WORK INSTRUCTION:
Your response should be an exact reproduction of the data below, beginning at the line containing "## The review in hindsight" and ending with the final line.

RECORDS PROVIDED:

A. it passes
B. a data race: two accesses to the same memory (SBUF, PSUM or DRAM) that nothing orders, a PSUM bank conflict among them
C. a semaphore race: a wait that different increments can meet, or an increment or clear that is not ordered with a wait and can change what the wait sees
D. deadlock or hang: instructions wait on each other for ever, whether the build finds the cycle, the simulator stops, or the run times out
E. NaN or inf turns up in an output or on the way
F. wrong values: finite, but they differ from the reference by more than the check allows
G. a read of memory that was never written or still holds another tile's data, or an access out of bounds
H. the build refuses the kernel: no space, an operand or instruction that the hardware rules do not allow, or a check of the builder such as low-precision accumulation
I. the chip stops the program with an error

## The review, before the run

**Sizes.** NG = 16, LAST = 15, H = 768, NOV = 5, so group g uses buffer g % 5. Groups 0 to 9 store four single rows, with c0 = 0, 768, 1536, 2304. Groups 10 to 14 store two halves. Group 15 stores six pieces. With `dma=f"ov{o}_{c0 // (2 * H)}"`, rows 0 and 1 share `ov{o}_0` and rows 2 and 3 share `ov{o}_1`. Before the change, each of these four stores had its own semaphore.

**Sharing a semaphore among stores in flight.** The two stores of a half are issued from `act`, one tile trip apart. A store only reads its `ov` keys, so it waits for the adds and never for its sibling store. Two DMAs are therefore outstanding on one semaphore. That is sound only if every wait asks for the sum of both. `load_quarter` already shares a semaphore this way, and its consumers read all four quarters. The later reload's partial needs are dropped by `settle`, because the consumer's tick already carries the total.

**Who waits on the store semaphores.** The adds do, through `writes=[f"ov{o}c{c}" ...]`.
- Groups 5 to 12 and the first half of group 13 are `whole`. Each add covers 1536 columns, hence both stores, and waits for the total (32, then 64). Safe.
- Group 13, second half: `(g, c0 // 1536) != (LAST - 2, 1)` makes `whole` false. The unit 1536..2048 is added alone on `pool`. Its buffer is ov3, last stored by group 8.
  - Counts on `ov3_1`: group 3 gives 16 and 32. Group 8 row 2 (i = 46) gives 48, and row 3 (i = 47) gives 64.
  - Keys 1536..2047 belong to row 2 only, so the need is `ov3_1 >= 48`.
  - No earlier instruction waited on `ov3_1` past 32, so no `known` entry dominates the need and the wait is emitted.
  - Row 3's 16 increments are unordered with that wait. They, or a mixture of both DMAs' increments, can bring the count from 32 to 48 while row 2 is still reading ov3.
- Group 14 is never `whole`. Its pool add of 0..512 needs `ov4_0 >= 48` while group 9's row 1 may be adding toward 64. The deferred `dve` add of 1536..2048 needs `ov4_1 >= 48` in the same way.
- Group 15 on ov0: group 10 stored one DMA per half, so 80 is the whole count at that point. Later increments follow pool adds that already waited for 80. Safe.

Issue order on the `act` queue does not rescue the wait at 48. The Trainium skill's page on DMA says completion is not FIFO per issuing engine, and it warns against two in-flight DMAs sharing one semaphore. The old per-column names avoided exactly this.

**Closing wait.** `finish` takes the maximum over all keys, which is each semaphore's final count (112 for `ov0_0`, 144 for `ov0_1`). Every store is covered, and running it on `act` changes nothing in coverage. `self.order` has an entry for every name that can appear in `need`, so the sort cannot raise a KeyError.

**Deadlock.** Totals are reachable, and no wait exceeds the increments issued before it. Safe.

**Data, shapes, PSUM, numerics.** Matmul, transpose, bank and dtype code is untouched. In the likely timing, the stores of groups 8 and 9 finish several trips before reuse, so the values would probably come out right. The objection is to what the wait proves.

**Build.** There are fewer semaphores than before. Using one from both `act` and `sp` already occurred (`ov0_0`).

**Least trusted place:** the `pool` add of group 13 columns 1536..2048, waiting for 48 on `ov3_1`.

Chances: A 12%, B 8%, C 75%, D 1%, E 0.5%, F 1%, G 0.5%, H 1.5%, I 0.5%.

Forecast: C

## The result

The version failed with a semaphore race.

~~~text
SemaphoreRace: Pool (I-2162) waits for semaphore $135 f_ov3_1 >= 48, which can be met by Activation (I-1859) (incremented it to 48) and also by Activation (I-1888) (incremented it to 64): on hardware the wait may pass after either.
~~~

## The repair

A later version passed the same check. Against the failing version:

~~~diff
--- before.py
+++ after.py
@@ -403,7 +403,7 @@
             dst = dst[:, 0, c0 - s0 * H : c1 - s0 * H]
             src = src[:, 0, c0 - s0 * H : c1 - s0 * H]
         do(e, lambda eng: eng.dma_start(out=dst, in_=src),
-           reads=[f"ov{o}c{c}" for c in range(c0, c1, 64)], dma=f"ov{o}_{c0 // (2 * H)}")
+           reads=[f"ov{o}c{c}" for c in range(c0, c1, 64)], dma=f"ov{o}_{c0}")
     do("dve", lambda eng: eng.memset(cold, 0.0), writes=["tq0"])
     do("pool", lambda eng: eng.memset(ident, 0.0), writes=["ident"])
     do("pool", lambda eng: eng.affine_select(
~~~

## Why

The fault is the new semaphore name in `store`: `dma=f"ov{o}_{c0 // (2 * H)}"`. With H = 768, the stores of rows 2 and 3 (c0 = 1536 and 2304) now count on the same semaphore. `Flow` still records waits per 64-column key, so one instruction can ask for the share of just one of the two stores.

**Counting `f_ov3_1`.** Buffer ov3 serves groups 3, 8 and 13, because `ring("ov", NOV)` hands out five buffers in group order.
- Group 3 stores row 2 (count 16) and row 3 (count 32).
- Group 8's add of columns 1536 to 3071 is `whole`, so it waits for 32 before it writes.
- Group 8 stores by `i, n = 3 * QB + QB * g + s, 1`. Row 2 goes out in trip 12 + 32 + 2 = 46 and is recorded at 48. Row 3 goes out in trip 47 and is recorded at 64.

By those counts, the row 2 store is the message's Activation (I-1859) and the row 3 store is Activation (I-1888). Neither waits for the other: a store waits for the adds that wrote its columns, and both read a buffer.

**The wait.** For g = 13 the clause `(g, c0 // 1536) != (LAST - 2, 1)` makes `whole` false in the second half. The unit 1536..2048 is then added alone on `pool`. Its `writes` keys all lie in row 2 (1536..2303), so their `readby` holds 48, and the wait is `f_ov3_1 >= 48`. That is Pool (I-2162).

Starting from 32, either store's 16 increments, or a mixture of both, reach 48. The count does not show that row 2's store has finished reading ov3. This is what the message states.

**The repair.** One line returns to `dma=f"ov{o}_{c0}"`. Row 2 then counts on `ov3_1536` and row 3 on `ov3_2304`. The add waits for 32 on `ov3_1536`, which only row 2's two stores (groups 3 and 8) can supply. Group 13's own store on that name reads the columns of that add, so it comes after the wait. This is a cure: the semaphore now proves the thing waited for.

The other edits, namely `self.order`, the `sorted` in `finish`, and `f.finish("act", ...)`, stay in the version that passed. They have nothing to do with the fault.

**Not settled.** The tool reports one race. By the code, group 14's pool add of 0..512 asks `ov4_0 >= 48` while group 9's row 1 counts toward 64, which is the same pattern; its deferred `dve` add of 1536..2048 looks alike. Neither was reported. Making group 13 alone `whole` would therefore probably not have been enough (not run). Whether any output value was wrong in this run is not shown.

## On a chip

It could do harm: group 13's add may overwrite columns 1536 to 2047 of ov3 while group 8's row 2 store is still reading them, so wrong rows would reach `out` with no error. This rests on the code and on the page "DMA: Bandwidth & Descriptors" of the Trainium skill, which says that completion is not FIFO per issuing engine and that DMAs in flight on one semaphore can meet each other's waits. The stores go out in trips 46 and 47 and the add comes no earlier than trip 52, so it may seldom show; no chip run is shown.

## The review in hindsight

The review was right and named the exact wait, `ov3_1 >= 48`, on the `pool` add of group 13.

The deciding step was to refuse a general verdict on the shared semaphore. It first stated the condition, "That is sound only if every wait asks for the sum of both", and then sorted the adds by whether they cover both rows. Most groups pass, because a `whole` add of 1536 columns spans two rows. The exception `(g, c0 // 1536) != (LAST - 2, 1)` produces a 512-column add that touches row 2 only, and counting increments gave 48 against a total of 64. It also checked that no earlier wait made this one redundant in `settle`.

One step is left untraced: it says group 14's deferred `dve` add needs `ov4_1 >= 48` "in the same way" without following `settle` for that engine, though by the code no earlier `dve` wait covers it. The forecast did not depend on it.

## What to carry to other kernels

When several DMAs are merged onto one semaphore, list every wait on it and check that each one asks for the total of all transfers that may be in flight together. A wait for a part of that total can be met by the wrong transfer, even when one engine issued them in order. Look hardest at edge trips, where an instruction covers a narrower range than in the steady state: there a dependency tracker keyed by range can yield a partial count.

EXERCISE SOLUTION:
## The review in hindsight

The review was right and named the exact wait, `ov3_1 >= 48`, on the `pool` add of group 13.

The deciding step was to refuse a general verdict on the shared semaphore. It first stated the condition, "That is sound only if every wait asks for the sum of both", and then sorted the adds by whether they cover both rows. Most groups pass, because a `whole` add of 1536 columns spans two rows. The exception `(g, c0 // 1536) != (LAST - 2, 1)` produces a 512-column add that touches row 2 only, and counting increments gave 48 against a total of 64. It also checked that no earlier wait made this one redundant in `settle`.

One step is left untraced: it says group 14's deferred `dve` add needs `ov4_1 >= 48` "in the same way" without following `settle` for that engine, though by the code no earlier `dve` wait covers it. The forecast did not depend on it.

## What to carry to other kernels

When several DMAs are merged onto one semaphore, list every wait on it and check that each one asks for the total of all transfers that may be in flight together. A wait for a part of that total can be met by the wrong transfer, even when one engine issued them in order. Look hardest at edge trips, where an instruction covers a narrower range than in the steady state: there a dependency tracker keyed by range can yield a partial count.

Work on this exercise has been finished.